SOURCE MATERIAL: Begin

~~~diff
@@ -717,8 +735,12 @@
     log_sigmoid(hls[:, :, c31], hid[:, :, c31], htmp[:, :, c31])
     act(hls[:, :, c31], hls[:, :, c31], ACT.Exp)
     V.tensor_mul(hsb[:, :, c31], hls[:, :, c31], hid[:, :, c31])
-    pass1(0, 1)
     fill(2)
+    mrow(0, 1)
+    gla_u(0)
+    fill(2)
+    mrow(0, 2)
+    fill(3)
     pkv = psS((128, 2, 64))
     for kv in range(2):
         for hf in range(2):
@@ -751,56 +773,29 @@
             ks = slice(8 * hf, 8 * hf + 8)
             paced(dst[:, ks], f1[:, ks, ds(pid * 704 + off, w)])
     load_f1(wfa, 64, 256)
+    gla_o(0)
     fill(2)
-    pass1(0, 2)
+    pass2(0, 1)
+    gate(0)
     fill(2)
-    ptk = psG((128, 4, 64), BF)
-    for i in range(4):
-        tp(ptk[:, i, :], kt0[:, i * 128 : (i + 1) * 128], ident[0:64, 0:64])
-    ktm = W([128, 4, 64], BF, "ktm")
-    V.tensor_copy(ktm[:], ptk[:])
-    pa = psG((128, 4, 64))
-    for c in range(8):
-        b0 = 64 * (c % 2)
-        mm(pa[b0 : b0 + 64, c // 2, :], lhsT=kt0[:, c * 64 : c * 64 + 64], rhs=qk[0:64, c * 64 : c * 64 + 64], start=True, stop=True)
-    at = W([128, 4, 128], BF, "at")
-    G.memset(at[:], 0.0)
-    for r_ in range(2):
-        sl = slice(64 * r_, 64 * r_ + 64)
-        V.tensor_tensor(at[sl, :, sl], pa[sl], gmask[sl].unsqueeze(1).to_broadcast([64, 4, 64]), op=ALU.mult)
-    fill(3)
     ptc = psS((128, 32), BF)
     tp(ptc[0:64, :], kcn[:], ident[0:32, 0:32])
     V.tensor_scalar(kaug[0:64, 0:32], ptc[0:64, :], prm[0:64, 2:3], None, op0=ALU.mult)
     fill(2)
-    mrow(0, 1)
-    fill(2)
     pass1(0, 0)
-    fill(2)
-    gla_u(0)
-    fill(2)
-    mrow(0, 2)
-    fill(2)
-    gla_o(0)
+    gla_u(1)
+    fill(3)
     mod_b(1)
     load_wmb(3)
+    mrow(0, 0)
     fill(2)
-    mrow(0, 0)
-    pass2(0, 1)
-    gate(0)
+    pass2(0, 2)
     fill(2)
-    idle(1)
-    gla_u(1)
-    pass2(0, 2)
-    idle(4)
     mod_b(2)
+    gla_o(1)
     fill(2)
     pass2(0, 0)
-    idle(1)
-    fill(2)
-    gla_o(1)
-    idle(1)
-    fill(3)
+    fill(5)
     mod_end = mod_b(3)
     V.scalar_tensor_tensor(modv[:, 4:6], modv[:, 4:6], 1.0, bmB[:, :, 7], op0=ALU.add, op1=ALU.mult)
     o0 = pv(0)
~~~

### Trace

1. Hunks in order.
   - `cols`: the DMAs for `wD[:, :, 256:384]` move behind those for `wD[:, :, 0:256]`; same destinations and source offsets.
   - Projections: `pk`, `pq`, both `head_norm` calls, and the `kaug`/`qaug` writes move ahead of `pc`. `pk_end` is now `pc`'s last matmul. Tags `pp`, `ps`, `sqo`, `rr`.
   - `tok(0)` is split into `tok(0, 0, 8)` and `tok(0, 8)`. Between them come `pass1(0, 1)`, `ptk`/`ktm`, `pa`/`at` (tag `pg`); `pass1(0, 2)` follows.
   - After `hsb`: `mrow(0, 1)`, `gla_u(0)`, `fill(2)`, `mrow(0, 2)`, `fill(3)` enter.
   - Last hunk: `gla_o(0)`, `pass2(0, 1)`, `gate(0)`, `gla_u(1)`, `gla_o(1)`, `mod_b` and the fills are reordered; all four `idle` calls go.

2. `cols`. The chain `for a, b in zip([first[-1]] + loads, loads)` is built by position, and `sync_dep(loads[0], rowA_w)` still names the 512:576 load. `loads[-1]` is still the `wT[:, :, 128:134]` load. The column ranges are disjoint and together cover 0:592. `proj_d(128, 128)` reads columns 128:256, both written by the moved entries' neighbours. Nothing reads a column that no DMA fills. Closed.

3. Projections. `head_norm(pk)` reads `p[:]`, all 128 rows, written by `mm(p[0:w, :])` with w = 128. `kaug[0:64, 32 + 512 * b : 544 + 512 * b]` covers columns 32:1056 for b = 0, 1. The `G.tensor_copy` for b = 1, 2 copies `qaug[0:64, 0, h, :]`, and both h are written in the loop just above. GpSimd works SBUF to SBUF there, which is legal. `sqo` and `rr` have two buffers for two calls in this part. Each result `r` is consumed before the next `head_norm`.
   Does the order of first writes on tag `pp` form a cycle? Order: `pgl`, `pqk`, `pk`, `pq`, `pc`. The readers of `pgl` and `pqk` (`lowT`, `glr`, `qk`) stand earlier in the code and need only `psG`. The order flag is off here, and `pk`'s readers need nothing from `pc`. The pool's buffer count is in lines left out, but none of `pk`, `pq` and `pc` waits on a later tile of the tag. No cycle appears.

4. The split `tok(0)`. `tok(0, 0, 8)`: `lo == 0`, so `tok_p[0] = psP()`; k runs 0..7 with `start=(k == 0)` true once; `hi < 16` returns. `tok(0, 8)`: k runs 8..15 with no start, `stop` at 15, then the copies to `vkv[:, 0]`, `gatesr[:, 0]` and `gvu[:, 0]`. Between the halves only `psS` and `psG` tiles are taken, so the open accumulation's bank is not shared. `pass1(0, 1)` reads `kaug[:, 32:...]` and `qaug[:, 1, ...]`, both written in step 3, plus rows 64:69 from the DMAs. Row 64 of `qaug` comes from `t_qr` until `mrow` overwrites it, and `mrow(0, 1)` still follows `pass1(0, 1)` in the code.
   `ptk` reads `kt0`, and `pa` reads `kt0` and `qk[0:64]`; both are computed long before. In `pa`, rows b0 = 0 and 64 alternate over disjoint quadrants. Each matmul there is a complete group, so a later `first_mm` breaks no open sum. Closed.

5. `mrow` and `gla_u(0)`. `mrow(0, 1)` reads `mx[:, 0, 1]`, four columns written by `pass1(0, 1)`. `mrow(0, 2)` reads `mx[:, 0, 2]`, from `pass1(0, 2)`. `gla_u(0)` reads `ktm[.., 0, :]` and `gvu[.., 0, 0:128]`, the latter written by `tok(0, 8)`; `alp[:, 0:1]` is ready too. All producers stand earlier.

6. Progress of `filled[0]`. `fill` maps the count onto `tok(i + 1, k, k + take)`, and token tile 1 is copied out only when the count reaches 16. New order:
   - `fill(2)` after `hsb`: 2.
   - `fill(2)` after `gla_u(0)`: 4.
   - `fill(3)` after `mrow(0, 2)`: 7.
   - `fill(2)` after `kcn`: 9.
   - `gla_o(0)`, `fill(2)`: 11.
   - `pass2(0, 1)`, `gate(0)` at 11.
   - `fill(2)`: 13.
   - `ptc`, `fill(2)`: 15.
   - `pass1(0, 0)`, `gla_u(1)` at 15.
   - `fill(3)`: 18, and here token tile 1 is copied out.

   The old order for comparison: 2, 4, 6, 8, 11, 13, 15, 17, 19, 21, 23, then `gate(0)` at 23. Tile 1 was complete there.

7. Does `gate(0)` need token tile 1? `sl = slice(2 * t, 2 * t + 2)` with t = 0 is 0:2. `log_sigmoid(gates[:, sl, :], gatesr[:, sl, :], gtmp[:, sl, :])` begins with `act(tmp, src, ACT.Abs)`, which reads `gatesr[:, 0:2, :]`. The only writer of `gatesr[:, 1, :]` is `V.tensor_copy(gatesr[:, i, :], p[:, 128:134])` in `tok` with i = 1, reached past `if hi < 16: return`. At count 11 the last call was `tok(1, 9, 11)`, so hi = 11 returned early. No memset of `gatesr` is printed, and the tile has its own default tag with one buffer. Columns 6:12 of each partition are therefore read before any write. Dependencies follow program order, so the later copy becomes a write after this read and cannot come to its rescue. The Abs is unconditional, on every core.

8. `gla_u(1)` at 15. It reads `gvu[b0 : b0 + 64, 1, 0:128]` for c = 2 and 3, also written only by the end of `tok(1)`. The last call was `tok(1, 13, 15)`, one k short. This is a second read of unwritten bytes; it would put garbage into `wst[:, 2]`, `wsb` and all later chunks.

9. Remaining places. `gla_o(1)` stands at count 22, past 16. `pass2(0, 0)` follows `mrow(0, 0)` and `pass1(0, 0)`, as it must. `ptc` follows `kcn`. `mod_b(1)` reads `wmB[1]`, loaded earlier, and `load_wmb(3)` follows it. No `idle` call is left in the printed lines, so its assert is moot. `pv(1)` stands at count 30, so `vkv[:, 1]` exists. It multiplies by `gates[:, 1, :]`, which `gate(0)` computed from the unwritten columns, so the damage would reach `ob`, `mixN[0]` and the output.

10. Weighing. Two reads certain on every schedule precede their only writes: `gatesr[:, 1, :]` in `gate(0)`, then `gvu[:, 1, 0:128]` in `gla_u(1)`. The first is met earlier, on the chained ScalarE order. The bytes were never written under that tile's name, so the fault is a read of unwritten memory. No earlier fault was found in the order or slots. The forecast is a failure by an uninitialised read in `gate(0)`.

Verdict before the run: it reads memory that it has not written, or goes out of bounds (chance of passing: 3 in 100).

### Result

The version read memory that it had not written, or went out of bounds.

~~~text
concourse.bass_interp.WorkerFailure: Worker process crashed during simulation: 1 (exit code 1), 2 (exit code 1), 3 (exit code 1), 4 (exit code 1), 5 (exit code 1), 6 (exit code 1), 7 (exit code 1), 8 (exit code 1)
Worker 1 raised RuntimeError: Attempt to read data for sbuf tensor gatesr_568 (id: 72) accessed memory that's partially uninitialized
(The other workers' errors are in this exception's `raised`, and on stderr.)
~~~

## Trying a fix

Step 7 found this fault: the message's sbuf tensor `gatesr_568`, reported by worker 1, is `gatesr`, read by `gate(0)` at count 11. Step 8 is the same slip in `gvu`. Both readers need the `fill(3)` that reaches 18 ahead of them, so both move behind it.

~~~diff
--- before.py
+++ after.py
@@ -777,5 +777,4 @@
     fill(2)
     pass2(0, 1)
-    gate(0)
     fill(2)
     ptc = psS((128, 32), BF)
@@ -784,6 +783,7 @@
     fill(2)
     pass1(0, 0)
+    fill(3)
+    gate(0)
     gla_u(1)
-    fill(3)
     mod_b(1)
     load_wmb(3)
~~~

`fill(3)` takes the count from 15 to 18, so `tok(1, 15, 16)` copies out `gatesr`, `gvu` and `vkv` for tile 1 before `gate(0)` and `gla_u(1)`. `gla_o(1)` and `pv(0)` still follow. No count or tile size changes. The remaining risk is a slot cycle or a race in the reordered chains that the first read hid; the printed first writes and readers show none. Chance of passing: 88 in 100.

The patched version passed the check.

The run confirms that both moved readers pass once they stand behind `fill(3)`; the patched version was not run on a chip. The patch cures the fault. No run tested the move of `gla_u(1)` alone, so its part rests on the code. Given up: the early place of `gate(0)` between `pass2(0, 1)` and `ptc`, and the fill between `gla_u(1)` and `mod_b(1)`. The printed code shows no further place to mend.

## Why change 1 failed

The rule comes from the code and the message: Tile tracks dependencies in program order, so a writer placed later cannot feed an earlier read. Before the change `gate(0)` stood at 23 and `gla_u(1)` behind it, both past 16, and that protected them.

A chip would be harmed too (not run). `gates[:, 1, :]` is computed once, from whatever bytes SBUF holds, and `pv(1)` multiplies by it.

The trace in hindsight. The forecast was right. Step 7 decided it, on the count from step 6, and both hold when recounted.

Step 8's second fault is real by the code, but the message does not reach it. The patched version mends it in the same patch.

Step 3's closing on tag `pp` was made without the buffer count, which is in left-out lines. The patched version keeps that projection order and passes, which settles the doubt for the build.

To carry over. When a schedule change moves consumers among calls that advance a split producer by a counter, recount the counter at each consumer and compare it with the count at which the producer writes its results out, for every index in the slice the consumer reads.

SOURCE MATERIAL: End

● **TASK TO COMPLETE**
Looking at the data above, return every line from the one with "is copied out." down to the one with "The old order", exactly and inclusively.

● **SOLUTION**
   - `fill(3)`: 18, and here token tile 1 is copied out.

   The old order for comparison: 2, 4, 6, 8, 11, 13, 15, 17, 19, 21, 23, then `gate(0)` at 23. Tile 1 was complete there.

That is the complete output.